[RECORDS SUPPLIED]
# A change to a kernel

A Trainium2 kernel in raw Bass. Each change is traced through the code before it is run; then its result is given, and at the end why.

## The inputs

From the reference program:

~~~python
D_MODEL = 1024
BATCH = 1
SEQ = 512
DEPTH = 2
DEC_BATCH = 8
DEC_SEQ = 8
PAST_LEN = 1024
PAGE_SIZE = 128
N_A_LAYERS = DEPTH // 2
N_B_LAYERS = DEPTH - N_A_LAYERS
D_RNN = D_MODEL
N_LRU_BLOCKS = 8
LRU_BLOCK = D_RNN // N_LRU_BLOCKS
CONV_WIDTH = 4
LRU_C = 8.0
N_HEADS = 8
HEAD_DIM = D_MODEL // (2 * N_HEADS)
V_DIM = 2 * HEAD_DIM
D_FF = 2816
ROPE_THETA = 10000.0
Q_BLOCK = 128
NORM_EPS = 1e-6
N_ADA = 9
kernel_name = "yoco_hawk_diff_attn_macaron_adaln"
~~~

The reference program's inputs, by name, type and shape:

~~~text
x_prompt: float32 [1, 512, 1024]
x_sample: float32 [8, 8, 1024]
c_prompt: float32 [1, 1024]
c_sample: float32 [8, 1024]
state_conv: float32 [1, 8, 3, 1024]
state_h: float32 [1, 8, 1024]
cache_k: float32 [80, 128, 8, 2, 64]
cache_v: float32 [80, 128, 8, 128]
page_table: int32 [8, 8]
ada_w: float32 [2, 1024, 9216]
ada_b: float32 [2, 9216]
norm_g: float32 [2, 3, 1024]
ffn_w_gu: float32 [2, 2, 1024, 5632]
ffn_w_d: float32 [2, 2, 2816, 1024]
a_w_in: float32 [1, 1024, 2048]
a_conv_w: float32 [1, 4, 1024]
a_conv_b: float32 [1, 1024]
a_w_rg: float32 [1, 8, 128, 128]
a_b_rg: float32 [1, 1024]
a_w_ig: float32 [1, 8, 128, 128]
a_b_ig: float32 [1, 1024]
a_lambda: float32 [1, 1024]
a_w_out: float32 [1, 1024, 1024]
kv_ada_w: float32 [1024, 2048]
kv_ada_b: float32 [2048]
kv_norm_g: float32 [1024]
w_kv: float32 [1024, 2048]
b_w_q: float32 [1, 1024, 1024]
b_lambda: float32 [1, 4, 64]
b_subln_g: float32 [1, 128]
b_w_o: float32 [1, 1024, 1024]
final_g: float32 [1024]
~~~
[/RECORDS SUPPLIED]
* EXERCISE
Could you repeat exactly the lines in the listing above from the one with "ffn_w_d: float32 [2, 2, 2816, 1024]" down to the one with "b_w_o: float32 [1, 1024, 1024]"? Include both of those lines.

* WRITTEN ANSWER
ffn_w_d: float32 [2, 2, 2816, 1024]
a_w_in: float32 [1, 1024, 2048]
a_conv_w: float32 [1, 4, 1024]
a_conv_b: float32 [1, 1024]
a_w_rg: float32 [1, 8, 128, 128]
a_b_rg: float32 [1, 1024]
a_w_ig: float32 [1, 8, 128, 128]
a_b_ig: float32 [1, 1024]
a_lambda: float32 [1, 1024]
a_w_out: float32 [1, 1024, 1024]
kv_ada_w: float32 [1024, 2048]
kv_ada_b: float32 [2048]
kv_norm_g: float32 [1024]
w_kv: float32 [1024, 2048]
b_w_q: float32 [1, 1024, 1024]
b_lambda: float32 [1, 4, 64]
b_subln_g: float32 [1, 128]
b_w_o: float32 [1, 1024, 1024]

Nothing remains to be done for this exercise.